* Items listed in a dataset
***
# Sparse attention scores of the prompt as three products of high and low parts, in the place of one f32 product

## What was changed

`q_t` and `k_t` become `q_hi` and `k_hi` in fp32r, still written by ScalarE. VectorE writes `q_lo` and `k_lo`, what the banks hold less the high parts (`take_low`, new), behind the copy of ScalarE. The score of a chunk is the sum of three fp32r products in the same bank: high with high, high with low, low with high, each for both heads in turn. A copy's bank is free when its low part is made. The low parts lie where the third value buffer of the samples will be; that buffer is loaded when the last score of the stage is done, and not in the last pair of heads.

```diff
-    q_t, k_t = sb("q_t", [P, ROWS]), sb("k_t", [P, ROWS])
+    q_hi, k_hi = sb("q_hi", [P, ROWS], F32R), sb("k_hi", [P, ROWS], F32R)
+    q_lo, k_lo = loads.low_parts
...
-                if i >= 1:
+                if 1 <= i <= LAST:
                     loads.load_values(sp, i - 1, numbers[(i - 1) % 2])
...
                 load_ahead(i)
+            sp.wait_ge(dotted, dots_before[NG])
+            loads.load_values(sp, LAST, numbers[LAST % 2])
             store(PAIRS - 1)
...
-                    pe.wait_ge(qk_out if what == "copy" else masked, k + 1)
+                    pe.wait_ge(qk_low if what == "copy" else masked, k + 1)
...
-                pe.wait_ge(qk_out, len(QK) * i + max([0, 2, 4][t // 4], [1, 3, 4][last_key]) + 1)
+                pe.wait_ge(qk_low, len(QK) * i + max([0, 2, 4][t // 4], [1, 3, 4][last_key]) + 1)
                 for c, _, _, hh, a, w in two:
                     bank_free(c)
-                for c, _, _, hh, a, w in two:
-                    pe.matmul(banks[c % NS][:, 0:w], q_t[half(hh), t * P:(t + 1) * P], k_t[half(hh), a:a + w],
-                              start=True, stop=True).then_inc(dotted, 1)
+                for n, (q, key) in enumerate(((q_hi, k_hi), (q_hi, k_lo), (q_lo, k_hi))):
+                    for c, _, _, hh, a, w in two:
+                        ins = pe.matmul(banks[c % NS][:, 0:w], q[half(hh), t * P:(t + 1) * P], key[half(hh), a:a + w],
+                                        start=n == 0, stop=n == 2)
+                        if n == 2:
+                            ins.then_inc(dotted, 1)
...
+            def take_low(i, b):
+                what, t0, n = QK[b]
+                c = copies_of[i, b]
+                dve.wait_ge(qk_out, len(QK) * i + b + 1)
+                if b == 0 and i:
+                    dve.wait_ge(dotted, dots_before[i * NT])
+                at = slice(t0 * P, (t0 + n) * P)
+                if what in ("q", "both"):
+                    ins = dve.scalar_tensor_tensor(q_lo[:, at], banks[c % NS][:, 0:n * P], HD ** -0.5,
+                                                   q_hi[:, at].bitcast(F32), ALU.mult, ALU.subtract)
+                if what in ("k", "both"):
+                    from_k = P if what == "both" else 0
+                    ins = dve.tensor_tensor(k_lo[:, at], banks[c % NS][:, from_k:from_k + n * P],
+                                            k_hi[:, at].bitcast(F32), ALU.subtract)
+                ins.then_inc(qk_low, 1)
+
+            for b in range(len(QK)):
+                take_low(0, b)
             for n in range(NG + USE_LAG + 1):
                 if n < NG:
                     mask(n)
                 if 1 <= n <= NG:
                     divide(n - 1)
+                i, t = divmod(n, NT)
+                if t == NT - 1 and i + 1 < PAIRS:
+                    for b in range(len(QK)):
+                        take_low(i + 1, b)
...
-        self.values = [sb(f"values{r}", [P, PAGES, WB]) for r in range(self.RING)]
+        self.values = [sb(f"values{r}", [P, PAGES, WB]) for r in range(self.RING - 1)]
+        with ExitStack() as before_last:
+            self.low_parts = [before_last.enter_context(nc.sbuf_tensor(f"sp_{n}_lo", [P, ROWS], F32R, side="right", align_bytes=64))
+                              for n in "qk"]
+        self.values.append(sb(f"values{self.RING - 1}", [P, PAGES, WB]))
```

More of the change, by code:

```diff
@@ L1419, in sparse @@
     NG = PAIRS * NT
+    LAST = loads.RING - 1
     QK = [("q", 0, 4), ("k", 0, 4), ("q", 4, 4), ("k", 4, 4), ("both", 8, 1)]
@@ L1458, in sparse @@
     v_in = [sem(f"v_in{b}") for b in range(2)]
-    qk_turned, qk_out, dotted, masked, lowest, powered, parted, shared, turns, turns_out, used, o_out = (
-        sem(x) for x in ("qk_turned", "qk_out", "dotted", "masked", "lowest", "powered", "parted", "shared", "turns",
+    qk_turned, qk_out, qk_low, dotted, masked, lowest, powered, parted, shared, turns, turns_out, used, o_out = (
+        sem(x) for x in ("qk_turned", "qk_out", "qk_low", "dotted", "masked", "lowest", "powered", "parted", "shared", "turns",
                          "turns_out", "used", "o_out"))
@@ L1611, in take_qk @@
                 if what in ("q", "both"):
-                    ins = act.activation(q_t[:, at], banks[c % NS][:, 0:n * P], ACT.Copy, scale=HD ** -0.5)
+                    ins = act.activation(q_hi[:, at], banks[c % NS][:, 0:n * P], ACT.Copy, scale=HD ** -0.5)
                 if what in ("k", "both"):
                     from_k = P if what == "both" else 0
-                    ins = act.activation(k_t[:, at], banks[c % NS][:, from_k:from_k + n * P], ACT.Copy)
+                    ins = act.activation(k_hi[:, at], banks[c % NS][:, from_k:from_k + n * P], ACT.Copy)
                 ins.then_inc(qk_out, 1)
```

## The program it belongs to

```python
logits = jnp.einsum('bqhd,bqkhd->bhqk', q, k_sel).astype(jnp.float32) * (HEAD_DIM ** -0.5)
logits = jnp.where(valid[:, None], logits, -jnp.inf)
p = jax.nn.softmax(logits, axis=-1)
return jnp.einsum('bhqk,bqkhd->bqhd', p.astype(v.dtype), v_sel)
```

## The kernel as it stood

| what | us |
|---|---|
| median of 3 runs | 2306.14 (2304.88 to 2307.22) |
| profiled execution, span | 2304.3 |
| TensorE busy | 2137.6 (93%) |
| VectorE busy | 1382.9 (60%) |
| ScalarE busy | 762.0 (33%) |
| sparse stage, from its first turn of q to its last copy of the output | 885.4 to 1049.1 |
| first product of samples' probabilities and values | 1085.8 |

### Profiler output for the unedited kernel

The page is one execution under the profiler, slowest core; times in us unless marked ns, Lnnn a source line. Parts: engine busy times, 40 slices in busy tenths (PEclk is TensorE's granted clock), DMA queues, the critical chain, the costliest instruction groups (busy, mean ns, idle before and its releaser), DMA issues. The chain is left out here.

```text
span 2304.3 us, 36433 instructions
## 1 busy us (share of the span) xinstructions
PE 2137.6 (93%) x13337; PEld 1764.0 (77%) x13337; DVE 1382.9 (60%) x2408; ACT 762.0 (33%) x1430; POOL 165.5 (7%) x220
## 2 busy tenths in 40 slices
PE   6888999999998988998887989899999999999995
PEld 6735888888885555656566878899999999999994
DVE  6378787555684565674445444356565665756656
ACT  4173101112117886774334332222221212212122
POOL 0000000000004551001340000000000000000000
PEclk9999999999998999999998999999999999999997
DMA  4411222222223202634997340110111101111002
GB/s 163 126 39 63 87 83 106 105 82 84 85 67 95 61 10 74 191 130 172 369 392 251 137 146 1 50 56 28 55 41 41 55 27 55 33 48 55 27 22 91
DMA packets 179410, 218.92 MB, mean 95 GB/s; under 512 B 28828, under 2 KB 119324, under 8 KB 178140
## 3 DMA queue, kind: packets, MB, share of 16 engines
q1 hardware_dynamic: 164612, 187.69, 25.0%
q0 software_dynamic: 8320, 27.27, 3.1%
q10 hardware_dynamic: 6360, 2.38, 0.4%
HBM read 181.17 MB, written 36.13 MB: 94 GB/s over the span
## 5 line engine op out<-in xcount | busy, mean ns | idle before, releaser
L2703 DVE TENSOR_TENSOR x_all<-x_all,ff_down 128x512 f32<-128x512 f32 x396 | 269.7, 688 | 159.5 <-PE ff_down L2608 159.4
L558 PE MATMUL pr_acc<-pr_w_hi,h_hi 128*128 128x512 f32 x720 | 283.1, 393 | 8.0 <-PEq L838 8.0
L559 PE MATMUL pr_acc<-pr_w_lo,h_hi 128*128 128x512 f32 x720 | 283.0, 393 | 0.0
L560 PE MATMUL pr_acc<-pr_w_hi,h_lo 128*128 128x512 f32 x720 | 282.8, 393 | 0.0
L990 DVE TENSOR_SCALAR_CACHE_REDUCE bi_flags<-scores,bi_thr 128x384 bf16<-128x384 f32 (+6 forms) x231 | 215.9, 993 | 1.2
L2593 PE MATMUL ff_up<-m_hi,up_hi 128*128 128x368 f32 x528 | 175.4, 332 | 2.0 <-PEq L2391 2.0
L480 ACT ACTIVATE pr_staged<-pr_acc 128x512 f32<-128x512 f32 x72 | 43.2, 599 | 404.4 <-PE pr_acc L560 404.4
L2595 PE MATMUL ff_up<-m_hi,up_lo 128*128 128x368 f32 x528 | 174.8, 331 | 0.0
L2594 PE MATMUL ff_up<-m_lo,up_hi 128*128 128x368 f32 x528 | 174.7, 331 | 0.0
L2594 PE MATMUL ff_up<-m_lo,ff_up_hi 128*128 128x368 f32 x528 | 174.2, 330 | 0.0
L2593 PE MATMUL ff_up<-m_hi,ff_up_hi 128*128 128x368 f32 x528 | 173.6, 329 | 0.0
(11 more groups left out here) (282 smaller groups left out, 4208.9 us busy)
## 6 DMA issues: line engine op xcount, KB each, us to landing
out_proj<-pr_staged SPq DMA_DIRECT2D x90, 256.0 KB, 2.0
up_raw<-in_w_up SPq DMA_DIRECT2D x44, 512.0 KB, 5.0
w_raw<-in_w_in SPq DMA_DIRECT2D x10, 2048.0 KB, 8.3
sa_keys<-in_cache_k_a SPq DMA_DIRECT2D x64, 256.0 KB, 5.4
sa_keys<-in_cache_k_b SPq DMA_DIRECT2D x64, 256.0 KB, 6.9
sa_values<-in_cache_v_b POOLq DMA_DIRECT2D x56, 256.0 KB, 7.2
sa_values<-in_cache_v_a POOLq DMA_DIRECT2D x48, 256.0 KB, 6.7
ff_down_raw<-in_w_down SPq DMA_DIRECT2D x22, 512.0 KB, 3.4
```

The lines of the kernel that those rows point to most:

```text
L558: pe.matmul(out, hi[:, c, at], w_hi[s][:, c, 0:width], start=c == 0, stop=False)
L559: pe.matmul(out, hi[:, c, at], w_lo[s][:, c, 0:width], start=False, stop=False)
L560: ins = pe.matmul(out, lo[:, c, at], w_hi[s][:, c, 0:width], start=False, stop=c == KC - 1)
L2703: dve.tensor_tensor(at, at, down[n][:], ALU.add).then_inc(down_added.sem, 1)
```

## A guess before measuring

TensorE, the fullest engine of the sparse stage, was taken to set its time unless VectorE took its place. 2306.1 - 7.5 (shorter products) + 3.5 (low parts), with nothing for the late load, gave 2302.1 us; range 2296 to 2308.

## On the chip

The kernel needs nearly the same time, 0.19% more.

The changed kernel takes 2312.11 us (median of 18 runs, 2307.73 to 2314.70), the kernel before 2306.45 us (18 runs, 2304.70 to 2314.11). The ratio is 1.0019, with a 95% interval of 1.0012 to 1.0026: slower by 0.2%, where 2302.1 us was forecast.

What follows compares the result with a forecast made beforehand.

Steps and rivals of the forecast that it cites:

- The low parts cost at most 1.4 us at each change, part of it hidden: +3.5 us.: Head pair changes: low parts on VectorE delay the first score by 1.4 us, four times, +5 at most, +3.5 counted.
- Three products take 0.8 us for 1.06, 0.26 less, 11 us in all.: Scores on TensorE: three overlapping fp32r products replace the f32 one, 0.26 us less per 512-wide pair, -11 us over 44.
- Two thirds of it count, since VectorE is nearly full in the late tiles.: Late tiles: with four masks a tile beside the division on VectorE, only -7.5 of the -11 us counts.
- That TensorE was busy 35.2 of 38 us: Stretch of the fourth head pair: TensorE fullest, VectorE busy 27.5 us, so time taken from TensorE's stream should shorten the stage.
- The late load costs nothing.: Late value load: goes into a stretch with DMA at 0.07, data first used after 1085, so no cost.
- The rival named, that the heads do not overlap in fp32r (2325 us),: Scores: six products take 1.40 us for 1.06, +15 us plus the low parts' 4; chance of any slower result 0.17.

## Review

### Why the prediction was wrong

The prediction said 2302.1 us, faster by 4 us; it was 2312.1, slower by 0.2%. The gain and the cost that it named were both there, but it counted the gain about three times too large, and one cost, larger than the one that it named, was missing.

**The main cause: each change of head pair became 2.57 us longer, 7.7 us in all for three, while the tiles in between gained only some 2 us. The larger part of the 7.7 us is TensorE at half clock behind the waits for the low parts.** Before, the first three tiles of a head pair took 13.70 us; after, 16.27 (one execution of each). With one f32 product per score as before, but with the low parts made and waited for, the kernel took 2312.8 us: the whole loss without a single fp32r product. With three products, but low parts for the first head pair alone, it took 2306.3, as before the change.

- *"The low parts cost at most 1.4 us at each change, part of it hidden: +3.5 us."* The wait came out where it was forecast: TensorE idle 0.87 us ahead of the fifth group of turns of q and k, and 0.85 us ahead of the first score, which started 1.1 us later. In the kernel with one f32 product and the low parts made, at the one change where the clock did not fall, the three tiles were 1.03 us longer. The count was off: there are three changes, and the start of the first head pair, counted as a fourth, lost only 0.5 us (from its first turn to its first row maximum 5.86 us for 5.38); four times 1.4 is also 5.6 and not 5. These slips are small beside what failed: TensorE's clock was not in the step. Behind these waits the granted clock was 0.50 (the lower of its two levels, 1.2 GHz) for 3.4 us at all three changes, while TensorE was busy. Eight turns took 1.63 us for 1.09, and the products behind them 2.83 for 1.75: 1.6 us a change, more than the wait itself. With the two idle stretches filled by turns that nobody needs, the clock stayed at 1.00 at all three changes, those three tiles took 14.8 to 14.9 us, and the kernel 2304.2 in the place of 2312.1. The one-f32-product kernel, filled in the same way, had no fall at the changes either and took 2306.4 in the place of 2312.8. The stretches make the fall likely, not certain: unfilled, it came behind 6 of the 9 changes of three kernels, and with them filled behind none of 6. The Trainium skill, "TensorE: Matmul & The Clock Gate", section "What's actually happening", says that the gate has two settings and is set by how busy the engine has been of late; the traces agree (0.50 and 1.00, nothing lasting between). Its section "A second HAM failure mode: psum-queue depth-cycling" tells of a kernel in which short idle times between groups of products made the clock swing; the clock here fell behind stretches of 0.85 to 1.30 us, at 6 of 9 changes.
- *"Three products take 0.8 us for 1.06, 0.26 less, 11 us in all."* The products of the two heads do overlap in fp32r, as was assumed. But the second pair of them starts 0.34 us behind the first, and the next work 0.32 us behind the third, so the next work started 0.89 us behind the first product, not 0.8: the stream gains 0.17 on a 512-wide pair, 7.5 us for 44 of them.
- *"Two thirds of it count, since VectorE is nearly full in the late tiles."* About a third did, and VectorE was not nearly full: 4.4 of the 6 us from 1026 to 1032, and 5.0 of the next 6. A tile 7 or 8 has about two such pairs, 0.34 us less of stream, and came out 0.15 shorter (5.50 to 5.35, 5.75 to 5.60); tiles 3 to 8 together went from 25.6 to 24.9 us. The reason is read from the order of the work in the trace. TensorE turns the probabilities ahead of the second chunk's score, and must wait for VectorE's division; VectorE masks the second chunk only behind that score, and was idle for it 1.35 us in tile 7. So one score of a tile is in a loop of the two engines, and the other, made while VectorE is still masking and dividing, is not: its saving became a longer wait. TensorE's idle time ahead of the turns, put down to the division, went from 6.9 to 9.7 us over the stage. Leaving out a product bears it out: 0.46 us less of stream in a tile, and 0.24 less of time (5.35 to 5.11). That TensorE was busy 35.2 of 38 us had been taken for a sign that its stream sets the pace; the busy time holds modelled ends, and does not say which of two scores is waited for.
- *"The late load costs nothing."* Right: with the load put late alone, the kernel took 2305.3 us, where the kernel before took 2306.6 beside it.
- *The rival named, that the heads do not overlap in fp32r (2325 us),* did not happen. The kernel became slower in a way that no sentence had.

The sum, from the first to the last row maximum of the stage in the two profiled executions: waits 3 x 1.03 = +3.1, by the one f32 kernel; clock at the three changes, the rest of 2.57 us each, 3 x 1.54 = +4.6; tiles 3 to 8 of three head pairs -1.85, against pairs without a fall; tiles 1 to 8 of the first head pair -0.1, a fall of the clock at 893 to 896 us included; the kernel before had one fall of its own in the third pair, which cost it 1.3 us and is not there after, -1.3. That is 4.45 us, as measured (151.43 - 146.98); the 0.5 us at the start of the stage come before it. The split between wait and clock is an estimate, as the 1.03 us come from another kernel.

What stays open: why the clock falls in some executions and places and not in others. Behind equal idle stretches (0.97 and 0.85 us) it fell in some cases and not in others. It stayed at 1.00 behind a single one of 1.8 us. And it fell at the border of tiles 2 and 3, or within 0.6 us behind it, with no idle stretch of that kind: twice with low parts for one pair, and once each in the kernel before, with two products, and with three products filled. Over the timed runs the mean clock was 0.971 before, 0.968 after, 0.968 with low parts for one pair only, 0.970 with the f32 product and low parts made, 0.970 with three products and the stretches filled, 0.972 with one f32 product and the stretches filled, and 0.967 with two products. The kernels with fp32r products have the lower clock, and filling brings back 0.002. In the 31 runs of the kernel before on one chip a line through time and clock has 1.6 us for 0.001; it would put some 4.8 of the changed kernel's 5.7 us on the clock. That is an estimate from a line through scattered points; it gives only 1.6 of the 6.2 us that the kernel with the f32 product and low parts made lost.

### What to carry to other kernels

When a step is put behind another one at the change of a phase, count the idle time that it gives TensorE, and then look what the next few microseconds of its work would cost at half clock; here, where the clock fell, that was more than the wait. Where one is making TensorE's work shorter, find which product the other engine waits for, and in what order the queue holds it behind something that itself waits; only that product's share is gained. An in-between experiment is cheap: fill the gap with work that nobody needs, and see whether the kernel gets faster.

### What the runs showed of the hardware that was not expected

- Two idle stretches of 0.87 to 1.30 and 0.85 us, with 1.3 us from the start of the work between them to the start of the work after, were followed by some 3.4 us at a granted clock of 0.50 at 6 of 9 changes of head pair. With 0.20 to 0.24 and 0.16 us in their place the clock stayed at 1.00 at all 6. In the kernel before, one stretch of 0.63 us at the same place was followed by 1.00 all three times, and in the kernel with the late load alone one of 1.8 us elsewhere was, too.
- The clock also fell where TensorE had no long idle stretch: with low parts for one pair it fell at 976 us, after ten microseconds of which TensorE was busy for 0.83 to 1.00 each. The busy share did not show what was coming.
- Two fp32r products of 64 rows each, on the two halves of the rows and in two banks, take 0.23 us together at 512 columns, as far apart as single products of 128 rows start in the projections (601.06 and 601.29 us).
***
Determine how many lines in the records include the string "median". Only that number should be given.

* Solution below
2